PROBLEM DESCRIPTION:
In the data below, find the line containing "The dependence on", then set down that line and every later line up to and including the line containing "## The review in hindsight", exactly.

::::::::

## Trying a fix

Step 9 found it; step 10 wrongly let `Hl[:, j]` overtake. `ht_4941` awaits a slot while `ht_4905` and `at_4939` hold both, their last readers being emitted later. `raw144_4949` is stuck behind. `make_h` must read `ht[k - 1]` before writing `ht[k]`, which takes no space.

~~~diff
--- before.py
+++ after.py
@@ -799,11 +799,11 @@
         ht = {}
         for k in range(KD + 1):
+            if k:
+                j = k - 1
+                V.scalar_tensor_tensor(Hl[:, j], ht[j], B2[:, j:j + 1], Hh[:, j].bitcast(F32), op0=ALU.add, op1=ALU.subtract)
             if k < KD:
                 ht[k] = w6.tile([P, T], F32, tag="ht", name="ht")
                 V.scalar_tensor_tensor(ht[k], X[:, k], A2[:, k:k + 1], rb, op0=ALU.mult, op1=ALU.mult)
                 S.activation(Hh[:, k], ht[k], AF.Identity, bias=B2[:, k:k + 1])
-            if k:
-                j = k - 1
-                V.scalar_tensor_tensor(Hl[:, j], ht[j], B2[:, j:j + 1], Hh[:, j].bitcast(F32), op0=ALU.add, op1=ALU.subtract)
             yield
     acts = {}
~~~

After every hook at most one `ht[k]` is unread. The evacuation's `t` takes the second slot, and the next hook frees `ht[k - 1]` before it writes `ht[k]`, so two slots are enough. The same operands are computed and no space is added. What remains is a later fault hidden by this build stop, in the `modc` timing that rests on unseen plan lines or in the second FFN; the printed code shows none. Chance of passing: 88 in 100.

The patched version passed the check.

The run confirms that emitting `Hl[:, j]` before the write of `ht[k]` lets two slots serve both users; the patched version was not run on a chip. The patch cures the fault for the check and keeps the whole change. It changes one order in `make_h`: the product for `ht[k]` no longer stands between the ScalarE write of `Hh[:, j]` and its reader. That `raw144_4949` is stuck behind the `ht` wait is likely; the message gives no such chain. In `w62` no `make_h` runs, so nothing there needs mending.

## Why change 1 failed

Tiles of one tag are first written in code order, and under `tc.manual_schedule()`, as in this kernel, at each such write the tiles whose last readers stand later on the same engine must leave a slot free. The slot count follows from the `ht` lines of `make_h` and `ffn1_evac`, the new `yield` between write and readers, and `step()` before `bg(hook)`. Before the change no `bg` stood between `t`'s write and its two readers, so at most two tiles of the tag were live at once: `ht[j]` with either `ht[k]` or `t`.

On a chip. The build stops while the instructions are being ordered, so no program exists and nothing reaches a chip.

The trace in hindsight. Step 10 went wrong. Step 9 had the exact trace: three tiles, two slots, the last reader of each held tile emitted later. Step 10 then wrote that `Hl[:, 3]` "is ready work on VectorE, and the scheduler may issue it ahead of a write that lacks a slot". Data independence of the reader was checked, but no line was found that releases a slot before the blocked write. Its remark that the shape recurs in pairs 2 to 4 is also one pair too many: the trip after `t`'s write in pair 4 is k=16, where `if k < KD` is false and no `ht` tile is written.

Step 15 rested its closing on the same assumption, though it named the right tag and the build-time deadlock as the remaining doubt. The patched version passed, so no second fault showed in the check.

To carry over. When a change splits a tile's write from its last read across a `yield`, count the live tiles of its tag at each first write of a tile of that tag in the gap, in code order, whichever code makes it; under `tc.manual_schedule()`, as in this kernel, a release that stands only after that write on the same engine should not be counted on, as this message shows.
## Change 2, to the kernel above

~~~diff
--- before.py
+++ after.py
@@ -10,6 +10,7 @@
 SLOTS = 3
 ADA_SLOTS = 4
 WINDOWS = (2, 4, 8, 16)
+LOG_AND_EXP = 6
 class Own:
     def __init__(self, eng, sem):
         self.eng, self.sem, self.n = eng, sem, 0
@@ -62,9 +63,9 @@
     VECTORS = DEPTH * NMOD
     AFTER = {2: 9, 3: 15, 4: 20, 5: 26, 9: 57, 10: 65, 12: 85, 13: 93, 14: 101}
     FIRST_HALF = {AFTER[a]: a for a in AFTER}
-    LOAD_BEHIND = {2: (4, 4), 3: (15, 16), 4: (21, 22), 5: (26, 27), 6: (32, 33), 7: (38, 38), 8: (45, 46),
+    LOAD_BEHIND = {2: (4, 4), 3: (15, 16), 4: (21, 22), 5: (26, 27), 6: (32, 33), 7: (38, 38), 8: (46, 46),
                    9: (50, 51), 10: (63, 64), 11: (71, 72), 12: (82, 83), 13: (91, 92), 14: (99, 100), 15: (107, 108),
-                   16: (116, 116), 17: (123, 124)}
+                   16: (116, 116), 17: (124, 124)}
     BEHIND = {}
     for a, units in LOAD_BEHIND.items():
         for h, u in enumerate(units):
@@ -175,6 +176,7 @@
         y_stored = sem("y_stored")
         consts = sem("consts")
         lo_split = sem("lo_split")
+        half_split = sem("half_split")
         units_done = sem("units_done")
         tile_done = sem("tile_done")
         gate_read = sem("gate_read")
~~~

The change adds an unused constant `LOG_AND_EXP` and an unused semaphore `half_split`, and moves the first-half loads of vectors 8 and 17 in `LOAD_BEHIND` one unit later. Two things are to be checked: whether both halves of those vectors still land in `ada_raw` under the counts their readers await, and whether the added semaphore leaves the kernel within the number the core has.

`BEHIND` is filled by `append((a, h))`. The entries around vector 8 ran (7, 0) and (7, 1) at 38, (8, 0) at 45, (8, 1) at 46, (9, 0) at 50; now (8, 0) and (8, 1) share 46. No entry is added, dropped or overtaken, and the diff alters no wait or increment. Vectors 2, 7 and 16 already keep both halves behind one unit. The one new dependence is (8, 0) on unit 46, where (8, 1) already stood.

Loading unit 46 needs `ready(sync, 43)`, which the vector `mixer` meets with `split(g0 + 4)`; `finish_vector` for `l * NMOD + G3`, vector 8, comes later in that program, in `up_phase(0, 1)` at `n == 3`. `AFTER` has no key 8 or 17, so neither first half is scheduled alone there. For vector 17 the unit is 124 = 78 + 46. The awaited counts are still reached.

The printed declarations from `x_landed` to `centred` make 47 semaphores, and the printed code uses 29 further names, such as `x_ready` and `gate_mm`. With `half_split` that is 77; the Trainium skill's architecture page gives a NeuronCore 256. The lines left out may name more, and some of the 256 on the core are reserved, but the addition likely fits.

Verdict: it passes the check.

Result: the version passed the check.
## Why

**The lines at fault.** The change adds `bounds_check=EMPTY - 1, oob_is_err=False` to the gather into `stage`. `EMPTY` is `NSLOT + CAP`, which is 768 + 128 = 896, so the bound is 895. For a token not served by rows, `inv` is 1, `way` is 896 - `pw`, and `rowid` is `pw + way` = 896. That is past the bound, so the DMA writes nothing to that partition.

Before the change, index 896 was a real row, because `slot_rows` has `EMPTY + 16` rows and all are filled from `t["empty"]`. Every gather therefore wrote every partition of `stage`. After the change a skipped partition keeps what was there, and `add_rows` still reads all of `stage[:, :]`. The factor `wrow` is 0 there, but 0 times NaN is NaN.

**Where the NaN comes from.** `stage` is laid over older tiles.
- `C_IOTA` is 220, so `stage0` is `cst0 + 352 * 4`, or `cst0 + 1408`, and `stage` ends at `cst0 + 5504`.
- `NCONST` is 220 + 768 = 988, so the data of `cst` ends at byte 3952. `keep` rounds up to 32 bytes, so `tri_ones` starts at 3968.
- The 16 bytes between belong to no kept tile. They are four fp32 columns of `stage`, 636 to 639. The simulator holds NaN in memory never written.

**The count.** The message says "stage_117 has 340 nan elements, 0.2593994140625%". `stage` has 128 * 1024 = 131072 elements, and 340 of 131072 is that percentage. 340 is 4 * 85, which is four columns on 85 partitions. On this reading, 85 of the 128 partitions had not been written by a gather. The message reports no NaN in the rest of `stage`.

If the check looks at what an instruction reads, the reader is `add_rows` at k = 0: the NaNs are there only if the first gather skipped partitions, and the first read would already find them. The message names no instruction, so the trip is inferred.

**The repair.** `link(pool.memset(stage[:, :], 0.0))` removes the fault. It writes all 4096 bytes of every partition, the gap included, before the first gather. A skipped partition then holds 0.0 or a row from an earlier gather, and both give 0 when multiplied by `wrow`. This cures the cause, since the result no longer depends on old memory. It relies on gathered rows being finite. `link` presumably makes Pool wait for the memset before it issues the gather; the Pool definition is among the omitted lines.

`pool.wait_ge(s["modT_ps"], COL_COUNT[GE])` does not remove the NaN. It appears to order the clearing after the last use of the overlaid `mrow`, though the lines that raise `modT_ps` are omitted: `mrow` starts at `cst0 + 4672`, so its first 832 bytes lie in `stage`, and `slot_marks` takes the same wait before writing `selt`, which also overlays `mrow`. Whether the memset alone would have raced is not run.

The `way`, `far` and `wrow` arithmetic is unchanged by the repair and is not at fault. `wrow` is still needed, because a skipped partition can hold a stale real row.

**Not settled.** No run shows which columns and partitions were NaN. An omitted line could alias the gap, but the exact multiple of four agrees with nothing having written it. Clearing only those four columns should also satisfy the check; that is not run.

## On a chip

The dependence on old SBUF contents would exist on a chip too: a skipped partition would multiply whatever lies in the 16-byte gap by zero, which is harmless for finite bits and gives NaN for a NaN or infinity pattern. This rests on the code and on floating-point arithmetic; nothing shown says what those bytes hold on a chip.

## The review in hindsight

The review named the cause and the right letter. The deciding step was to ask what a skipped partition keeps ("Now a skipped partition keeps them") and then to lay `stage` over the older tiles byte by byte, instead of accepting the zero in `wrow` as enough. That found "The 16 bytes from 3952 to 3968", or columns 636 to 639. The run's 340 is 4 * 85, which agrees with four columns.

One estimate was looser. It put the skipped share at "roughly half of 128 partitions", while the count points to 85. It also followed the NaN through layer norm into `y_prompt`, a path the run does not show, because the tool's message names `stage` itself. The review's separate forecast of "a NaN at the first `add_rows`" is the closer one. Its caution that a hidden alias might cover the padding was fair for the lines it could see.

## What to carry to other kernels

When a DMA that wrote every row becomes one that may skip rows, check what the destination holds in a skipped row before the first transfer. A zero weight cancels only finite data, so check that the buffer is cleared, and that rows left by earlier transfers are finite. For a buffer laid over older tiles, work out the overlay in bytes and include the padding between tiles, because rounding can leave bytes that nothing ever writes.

::::::::

REPLY:
The dependence on old SBUF contents would exist on a chip too: a skipped partition would multiply whatever lies in the 16-byte gap by zero, which is harmless for finite bits and gives NaN for a NaN or infinity pattern. This rests on the code and on floating-point arithmetic; nothing shown says what those bytes hold on a chip.

## The review in hindsight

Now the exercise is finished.